# Work to be completed
Every line of the entries below from the one containing "852.96 us |" to the one containing "- forecast landing", both ends included, must be written out exactly. No other line belongs in the answer.

....

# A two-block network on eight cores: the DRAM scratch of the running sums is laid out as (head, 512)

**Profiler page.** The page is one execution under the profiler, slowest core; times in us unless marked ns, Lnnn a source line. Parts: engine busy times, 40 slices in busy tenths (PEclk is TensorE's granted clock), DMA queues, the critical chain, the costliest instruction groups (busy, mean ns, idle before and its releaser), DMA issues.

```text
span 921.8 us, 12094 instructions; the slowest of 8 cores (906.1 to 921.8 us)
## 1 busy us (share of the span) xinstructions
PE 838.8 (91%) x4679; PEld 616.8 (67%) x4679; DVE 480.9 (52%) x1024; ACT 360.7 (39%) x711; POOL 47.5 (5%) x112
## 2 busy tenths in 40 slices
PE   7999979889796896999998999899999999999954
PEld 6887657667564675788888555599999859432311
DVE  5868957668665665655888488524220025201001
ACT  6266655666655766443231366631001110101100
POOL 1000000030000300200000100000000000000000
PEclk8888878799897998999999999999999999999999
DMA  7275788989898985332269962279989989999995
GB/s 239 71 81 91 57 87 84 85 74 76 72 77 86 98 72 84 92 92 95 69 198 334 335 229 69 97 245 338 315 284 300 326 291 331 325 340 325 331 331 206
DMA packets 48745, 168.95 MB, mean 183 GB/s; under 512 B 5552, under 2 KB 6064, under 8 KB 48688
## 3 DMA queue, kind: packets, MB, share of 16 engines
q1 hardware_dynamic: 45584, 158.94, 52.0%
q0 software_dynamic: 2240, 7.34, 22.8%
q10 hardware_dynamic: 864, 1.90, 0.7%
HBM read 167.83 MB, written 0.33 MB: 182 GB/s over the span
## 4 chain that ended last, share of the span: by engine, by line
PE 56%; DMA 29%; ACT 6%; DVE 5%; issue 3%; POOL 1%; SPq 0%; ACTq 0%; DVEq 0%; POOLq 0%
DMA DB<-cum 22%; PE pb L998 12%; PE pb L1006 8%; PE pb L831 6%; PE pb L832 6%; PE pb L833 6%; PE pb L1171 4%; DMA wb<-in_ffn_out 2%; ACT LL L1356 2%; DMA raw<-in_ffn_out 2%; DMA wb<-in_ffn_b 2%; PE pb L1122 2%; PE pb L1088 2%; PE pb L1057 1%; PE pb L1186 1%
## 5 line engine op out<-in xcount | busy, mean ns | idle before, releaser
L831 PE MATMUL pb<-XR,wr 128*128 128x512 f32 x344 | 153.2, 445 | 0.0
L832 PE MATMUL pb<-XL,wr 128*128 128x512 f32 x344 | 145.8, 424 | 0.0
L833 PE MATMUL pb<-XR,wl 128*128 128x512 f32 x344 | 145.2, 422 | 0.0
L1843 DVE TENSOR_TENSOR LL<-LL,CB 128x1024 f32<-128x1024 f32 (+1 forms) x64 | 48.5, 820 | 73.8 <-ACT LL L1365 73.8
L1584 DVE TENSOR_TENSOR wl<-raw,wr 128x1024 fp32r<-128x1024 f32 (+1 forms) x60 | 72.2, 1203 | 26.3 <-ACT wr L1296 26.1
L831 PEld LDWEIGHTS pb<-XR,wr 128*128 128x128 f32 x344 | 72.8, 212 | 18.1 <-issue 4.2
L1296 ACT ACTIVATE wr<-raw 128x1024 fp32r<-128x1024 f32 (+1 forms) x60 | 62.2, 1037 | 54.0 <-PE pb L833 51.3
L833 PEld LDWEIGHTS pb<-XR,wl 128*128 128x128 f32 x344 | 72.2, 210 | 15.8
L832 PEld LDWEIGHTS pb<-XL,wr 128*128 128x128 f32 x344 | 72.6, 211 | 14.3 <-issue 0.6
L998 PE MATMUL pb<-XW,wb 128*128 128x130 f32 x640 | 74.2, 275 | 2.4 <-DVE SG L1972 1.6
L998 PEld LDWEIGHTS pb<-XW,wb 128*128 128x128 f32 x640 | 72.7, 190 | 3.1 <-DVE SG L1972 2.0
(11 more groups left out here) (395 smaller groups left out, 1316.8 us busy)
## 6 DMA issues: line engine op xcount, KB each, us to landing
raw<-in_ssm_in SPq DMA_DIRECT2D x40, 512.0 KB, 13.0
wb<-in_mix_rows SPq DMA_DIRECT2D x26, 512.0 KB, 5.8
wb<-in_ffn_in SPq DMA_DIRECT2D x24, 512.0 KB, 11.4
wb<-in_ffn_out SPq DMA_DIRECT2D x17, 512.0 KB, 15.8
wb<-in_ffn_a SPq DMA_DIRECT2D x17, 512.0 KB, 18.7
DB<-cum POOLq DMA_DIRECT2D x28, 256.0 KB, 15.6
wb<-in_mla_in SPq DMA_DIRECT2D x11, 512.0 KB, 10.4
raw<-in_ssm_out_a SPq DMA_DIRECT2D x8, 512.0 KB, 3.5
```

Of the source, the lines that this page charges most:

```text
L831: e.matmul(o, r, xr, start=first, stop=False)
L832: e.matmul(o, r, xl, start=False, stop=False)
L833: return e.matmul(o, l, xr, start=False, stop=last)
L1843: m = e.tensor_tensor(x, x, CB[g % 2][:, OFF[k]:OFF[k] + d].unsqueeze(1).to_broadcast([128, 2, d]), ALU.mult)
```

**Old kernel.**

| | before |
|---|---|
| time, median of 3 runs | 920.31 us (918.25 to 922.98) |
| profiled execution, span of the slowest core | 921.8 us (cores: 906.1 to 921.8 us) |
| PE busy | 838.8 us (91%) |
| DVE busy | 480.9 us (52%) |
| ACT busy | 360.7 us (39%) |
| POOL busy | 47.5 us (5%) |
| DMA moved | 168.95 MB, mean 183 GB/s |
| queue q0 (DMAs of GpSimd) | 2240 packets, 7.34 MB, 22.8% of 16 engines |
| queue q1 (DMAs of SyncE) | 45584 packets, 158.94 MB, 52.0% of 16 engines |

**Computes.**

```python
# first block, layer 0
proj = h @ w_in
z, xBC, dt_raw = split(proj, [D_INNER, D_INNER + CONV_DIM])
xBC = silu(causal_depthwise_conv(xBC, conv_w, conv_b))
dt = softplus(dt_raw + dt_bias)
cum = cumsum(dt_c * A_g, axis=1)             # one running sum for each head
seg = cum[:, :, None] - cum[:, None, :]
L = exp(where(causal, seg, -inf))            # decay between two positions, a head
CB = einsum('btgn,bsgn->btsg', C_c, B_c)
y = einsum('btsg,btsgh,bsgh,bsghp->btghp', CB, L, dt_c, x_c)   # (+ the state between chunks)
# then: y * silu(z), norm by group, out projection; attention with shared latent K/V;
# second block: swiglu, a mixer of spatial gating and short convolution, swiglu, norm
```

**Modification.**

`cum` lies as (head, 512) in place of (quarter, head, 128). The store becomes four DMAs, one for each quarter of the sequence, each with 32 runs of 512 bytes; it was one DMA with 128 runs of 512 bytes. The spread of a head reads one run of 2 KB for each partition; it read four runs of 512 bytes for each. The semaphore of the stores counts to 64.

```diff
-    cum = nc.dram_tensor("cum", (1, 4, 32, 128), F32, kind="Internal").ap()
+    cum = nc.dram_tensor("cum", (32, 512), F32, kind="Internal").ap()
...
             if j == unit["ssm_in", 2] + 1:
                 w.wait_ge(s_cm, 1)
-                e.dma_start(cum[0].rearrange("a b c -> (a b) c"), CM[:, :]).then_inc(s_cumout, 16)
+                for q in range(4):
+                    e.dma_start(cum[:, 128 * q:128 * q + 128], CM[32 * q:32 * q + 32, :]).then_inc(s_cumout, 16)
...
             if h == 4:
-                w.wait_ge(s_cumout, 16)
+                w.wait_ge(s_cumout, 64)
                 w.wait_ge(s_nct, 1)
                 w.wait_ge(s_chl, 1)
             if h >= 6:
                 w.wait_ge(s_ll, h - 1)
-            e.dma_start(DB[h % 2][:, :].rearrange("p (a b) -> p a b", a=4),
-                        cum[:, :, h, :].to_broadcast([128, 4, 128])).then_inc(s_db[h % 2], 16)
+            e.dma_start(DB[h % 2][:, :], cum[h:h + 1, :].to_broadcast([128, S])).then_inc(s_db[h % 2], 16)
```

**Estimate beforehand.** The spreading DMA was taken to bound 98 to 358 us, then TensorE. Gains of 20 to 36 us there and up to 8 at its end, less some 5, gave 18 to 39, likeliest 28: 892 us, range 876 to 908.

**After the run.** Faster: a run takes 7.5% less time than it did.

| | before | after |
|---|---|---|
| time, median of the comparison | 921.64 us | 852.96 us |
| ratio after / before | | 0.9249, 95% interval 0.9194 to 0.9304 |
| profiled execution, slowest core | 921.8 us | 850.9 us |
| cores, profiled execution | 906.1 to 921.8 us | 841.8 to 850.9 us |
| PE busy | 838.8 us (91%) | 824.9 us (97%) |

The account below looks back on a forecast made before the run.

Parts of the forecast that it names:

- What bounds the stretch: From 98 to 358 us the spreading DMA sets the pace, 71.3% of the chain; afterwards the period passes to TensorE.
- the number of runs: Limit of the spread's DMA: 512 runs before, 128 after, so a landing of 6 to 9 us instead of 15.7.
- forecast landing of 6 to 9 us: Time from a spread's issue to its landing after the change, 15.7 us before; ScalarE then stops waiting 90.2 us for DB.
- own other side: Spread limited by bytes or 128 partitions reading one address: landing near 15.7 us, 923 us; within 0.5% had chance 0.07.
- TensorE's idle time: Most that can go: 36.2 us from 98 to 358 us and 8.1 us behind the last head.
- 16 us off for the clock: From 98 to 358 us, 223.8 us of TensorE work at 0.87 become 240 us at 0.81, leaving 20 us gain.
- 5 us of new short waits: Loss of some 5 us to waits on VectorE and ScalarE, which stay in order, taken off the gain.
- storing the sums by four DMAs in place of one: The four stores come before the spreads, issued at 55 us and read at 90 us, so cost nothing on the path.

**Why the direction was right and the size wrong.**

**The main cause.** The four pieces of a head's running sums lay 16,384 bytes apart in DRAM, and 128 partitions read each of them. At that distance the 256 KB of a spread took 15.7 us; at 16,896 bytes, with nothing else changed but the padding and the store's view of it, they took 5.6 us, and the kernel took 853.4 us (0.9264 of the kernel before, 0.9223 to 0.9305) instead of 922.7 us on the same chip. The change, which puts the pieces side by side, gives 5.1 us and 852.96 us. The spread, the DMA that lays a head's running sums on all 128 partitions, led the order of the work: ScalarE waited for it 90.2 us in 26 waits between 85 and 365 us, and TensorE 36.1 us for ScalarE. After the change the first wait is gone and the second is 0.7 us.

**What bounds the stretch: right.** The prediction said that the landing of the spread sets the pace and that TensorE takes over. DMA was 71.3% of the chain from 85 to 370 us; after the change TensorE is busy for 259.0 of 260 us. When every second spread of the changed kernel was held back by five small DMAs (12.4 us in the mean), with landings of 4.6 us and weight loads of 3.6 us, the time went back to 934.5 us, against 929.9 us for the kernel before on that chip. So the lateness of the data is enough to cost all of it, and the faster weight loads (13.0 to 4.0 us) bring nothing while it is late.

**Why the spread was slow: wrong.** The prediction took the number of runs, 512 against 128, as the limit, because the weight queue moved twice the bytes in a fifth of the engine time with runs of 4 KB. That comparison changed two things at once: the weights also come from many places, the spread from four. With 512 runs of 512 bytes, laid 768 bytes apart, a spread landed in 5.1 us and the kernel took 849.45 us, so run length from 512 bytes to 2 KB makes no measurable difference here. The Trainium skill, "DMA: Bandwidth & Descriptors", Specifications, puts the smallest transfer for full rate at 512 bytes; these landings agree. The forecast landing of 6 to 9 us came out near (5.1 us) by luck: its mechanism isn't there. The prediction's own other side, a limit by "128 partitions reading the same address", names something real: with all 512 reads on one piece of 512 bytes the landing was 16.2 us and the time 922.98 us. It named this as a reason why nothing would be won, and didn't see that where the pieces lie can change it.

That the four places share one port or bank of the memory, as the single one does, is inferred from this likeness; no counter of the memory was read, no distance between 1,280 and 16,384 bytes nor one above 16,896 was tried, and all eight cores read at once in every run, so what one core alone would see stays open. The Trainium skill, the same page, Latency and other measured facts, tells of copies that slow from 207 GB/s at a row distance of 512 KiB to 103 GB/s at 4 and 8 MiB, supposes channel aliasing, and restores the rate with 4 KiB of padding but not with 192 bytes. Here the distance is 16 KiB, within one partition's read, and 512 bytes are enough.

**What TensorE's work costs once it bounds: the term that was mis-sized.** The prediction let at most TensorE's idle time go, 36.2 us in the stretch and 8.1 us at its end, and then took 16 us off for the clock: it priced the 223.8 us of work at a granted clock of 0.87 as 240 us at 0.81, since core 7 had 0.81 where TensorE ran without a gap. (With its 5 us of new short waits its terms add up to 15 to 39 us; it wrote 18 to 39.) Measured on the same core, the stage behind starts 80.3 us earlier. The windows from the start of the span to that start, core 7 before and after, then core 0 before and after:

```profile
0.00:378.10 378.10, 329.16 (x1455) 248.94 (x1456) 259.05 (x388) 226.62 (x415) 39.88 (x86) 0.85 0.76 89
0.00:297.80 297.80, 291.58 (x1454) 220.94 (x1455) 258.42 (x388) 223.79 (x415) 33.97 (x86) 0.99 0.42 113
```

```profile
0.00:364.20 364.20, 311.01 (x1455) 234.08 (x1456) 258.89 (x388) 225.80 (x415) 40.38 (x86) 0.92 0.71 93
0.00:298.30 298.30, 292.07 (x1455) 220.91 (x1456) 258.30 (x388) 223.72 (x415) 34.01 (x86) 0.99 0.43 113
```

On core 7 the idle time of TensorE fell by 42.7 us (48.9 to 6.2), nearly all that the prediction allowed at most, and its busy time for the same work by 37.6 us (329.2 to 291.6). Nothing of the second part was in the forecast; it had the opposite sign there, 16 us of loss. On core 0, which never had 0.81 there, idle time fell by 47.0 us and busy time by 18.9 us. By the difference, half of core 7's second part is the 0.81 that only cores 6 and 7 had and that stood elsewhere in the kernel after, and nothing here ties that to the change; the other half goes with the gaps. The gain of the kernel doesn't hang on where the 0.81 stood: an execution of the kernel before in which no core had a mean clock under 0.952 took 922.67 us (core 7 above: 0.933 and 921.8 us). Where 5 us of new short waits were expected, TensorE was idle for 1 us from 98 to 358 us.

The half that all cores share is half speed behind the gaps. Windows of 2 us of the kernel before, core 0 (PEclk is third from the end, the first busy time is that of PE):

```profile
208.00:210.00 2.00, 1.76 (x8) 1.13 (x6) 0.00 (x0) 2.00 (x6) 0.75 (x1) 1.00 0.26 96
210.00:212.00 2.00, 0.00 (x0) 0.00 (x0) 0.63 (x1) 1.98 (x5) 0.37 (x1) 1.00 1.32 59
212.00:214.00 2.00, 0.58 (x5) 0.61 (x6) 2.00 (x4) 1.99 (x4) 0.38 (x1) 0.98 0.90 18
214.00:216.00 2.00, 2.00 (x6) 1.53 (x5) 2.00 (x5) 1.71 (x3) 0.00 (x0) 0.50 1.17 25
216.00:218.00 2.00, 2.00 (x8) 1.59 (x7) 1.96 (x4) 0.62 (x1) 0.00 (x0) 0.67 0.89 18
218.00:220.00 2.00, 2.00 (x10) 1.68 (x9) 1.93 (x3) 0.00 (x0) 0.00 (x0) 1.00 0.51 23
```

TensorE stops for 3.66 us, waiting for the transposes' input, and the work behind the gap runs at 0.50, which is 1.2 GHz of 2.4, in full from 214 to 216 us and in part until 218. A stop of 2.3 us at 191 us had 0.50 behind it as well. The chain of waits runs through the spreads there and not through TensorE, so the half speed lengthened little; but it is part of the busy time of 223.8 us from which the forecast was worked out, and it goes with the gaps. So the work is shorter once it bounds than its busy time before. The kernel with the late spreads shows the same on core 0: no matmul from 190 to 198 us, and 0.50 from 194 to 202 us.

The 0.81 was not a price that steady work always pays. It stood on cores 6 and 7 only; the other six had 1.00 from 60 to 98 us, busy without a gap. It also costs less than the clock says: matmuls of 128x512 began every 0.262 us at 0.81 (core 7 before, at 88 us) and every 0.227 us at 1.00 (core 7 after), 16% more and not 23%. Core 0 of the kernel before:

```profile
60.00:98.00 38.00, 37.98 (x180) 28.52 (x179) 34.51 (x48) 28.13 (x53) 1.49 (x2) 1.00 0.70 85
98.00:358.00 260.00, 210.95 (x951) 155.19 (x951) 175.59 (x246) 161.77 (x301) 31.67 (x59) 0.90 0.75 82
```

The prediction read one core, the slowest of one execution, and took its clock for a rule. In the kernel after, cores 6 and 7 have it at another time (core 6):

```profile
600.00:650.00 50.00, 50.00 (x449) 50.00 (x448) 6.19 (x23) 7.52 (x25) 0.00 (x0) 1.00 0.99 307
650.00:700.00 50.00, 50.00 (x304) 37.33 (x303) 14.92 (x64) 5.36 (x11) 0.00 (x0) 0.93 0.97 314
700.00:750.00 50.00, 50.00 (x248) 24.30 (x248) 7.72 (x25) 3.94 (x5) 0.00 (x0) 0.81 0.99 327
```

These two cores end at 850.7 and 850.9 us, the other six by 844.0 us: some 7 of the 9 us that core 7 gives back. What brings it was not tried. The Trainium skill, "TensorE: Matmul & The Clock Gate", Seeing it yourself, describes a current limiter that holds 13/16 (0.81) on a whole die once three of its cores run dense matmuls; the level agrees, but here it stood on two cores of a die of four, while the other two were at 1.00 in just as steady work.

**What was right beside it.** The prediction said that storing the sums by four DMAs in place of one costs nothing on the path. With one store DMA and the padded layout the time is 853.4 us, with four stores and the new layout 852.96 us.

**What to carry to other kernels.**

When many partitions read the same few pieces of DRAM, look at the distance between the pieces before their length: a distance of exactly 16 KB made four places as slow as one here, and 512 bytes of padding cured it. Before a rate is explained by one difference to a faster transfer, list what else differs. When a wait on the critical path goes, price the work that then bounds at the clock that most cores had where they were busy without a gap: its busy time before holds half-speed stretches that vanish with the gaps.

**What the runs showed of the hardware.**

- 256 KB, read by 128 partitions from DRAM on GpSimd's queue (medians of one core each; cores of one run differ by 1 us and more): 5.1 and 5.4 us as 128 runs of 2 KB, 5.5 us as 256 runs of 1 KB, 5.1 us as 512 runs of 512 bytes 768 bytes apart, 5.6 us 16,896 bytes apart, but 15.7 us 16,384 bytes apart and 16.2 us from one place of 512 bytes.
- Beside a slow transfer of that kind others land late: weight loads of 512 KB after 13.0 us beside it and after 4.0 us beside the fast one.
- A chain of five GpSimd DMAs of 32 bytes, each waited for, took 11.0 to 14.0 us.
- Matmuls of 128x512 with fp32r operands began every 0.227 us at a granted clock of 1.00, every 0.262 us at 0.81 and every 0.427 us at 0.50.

....

# Your solution
| time, median of the comparison | 921.64 us | 852.96 us |
| ratio after / before | | 0.9249, 95% interval 0.9194 to 0.9304 |
| profiled execution, slowest core | 921.8 us | 850.9 us |
| cores, profiled execution | 906.1 to 921.8 us | 841.8 to 850.9 us |
| PE busy | 838.8 us (91%) | 824.9 us (97%) |

The account below looks back on a forecast made before the run.

Parts of the forecast that it names:

- What bounds the stretch: From 98 to 358 us the spreading DMA sets the pace, 71.3% of the chain; afterwards the period passes to TensorE.
- the number of runs: Limit of the spread's DMA: 512 runs before, 128 after, so a landing of 6 to 9 us instead of 15.7.
- forecast landing of 6 to 9 us: Time from a spread's issue to its landing after the change, 15.7 us before; ScalarE then stops waiting 90.2 us for DB.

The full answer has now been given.